Data records:
▼
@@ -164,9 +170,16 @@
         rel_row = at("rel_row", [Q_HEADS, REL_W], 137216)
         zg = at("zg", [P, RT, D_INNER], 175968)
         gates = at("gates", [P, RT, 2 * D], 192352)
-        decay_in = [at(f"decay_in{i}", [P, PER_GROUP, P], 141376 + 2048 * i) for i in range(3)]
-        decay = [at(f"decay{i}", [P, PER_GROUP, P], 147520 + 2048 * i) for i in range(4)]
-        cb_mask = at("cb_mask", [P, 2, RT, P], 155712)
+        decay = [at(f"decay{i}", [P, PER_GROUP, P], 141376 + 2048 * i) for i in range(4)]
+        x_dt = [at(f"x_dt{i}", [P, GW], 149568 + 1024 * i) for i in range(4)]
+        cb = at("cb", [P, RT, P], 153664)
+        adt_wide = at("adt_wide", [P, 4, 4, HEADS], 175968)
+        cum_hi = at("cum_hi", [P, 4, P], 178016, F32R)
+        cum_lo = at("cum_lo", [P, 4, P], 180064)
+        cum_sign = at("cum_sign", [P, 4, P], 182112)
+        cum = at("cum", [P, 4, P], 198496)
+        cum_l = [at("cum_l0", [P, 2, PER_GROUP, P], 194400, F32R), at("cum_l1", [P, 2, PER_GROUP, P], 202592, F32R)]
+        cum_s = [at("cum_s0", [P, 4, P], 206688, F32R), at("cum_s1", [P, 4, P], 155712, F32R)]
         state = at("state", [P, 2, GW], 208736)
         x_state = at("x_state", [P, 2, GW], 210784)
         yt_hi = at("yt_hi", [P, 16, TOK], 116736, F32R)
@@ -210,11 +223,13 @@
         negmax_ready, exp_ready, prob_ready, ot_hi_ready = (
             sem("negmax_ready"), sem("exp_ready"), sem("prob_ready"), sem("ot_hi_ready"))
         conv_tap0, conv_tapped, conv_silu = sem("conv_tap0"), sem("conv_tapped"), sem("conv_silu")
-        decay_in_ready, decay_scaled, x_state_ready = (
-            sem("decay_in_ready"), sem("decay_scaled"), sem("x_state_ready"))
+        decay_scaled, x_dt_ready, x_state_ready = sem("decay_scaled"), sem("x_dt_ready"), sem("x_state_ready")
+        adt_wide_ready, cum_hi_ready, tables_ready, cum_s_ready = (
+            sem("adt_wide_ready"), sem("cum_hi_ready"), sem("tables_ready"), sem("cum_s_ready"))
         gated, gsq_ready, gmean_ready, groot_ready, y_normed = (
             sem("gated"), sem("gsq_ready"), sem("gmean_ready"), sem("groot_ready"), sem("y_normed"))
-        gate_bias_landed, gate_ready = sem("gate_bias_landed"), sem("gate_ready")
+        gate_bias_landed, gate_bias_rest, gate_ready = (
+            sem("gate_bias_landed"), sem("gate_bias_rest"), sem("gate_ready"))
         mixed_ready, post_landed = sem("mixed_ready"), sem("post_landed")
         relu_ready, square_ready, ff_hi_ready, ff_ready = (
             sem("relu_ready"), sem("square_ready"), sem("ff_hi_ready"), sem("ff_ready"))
▲
### Task details
Above are the records. Print exactly, and only, the lines from the line with "P], 155712, F32R)]" to the line with "decay_in_ready, decay_scaled, x_state_ready", both inclusive.

### Completed task
+        cum_s = [at("cum_s0", [P, 4, P], 206688, F32R), at("cum_s1", [P, 4, P], 155712, F32R)]
         state = at("state", [P, 2, GW], 208736)
         x_state = at("x_state", [P, 2, GW], 210784)
         yt_hi = at("yt_hi", [P, 16, TOK], 116736, F32R)
@@ -210,11 +223,13 @@
         negmax_ready, exp_ready, prob_ready, ot_hi_ready = (
             sem("negmax_ready"), sem("exp_ready"), sem("prob_ready"), sem("ot_hi_ready"))
         conv_tap0, conv_tapped, conv_silu = sem("conv_tap0"), sem("conv_tapped"), sem("conv_silu")
-        decay_in_ready, decay_scaled, x_state_ready = (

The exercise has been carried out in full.